- _STORED DATA_:

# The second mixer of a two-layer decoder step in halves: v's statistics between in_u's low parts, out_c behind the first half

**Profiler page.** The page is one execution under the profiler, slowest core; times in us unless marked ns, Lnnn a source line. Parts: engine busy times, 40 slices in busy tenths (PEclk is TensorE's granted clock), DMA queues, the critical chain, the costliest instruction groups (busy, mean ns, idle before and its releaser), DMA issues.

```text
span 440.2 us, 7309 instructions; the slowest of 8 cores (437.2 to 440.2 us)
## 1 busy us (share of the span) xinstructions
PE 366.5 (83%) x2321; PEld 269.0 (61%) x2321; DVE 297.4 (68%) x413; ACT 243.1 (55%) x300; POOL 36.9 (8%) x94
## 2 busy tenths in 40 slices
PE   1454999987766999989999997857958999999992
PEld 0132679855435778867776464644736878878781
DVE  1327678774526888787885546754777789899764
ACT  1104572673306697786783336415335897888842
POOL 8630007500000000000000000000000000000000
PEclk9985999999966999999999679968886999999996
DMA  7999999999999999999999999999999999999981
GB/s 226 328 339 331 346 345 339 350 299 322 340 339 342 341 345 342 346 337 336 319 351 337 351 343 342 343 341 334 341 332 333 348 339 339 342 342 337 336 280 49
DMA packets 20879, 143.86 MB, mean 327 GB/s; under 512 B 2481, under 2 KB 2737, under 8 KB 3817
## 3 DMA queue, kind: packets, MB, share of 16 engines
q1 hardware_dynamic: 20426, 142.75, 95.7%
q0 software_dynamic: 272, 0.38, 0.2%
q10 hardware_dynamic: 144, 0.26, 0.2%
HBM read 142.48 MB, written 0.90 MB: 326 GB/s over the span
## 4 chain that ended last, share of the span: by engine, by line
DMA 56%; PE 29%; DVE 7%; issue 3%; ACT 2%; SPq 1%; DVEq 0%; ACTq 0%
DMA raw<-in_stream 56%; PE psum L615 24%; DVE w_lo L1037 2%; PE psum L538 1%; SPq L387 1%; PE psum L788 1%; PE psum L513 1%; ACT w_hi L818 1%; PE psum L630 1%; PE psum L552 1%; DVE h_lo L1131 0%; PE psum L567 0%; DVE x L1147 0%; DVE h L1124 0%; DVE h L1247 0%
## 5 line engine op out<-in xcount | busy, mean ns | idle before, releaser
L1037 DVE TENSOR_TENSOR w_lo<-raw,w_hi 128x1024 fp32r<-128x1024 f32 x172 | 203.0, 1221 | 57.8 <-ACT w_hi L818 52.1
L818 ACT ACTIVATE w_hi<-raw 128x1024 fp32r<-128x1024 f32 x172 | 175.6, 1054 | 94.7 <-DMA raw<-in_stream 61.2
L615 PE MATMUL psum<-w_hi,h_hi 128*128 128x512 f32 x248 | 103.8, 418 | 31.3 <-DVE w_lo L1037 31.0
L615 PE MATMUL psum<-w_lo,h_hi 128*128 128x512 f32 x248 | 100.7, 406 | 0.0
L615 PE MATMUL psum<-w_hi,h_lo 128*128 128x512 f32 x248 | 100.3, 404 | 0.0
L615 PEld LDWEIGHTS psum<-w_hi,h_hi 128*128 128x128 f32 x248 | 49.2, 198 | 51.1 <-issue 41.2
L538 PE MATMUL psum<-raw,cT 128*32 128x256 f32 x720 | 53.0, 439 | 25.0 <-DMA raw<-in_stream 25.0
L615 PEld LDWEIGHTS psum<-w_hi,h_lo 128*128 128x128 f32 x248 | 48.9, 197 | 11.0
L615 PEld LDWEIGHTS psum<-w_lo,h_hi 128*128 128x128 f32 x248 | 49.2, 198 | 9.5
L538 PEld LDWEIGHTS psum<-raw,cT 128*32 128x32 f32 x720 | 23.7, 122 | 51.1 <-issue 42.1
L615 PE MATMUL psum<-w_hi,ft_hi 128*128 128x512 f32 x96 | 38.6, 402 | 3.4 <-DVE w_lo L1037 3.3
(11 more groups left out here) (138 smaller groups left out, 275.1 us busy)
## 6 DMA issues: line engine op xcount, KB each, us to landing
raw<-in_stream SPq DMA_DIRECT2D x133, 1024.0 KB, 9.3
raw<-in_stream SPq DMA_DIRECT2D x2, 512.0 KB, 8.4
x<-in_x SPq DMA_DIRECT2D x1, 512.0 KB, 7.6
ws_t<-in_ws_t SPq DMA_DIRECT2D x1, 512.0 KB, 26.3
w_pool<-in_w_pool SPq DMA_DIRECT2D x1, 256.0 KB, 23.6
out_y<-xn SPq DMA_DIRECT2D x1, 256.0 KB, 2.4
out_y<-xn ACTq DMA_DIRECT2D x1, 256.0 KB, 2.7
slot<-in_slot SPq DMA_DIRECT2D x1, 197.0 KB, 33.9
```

- _TASK GOAL_: A bare number is all that is asked for: the count of lines above that include "busy".

- _SOLUTION BELOW_: 5